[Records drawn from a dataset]
* * * *

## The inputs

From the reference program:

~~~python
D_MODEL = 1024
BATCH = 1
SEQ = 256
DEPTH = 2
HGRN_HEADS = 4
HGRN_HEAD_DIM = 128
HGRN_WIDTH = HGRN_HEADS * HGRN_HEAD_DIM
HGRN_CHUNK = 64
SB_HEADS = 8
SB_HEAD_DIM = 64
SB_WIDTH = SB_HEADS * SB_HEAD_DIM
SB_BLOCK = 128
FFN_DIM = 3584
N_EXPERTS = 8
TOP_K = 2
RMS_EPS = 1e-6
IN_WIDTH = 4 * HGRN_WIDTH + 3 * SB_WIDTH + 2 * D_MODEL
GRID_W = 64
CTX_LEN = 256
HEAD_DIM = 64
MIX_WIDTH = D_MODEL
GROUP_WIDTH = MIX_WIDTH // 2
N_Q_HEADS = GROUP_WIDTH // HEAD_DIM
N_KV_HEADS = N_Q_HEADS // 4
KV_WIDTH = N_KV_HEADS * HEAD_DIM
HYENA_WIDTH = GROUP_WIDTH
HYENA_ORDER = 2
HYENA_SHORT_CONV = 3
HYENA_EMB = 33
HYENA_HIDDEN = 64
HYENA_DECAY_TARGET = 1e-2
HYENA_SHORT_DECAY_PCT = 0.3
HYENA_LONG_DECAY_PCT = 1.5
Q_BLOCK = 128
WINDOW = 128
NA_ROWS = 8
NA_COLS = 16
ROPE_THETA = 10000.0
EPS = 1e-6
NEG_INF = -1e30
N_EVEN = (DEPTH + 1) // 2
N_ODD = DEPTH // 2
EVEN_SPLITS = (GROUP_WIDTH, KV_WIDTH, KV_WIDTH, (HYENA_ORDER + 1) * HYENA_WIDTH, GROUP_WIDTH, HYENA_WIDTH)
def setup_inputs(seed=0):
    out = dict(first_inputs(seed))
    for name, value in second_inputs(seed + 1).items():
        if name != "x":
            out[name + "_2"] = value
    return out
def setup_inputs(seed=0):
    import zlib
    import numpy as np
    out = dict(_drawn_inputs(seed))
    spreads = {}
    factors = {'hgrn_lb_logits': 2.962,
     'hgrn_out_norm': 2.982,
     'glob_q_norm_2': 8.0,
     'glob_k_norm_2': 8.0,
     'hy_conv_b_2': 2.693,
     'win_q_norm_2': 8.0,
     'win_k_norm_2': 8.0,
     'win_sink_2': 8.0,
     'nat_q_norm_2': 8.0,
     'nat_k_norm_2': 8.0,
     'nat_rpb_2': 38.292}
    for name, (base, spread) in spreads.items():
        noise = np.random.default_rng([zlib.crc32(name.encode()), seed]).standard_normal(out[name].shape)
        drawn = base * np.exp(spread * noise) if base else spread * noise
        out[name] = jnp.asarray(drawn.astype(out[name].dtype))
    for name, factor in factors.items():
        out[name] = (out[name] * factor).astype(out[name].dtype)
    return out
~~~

* * * *

**WHAT THE TASK ASKS**
An exact repetition of the data above is all that is needed.

**EXPECTED ANSWER**
## The inputs

From the reference program:

~~~python
D_MODEL = 1024
BATCH = 1
SEQ = 256
DEPTH = 2
HGRN_HEADS = 4
HGRN_HEAD_DIM = 128
HGRN_WIDTH = HGRN_HEADS * HGRN_HEAD_DIM
HGRN_CHUNK = 64
SB_HEADS = 8
SB_HEAD_DIM = 64
SB_WIDTH = SB_HEADS * SB_HEAD_DIM
SB_BLOCK = 128
FFN_DIM = 3584
N_EXPERTS = 8
TOP_K = 2
RMS_EPS = 1e-6
IN_WIDTH = 4 * HGRN_WIDTH + 3 * SB_WIDTH + 2 * D_MODEL
GRID_W = 64
CTX_LEN = 256
HEAD_DIM = 64
MIX_WIDTH = D_MODEL
GROUP_WIDTH = MIX_WIDTH // 2
N_Q_HEADS = GROUP_WIDTH // HEAD_DIM
N_KV_HEADS = N_Q_HEADS // 4
KV_WIDTH = N_KV_HEADS * HEAD_DIM
HYENA_WIDTH = GROUP_WIDTH
HYENA_ORDER = 2
HYENA_SHORT_CONV = 3
HYENA_EMB = 33
HYENA_HIDDEN = 64
HYENA_DECAY_TARGET = 1e-2
HYENA_SHORT_DECAY_PCT = 0.3
HYENA_LONG_DECAY_PCT = 1.5
Q_BLOCK = 128
WINDOW = 128
NA_ROWS = 8
NA_COLS = 16
ROPE_THETA = 10000.0
EPS = 1e-6
NEG_INF = -1e30
N_EVEN = (DEPTH + 1) // 2
N_ODD = DEPTH // 2
EVEN_SPLITS = (GROUP_WIDTH, KV_WIDTH, KV_WIDTH, (HYENA_ORDER + 1) * HYENA_WIDTH, GROUP_WIDTH, HYENA_WIDTH)
def setup_inputs(seed=0):
    out = dict(first_inputs(seed))
    for name, value in second_inputs(seed + 1).items():
        if name != "x":
            out[name + "_2"] = value
    return out
def setup_inputs(seed=0):
    import zlib
    import numpy as np
    out = dict(_drawn_inputs(seed))
    spreads = {}
    factors = {'hgrn_lb_logits': 2.962,
     'hgrn_out_norm': 2.982,
     'glob_q_norm_2': 8.0,
     'glob_k_norm_2': 8.0,
     'hy_conv_b_2': 2.693,
     'win_q_norm_2': 8.0,
     'win_k_norm_2': 8.0,
     'win_sink_2': 8.0,
     'nat_q_norm_2': 8.0,
     'nat_k_norm_2': 8.0,
     'nat_rpb_2': 38.292}
    for name, (base, spread) in spreads.items():
        noise = np.random.default_rng([zlib.crc32(name.encode()), seed]).standard_normal(out[name].shape)
        drawn = base * np.exp(spread * noise) if base else spread * noise
        out[name] = jnp.asarray(drawn.astype(out[name].dtype))
    for name, factor in factors.items():
        out[name] = (out[name] * factor).astype(out[name].dtype)
    return out
~~~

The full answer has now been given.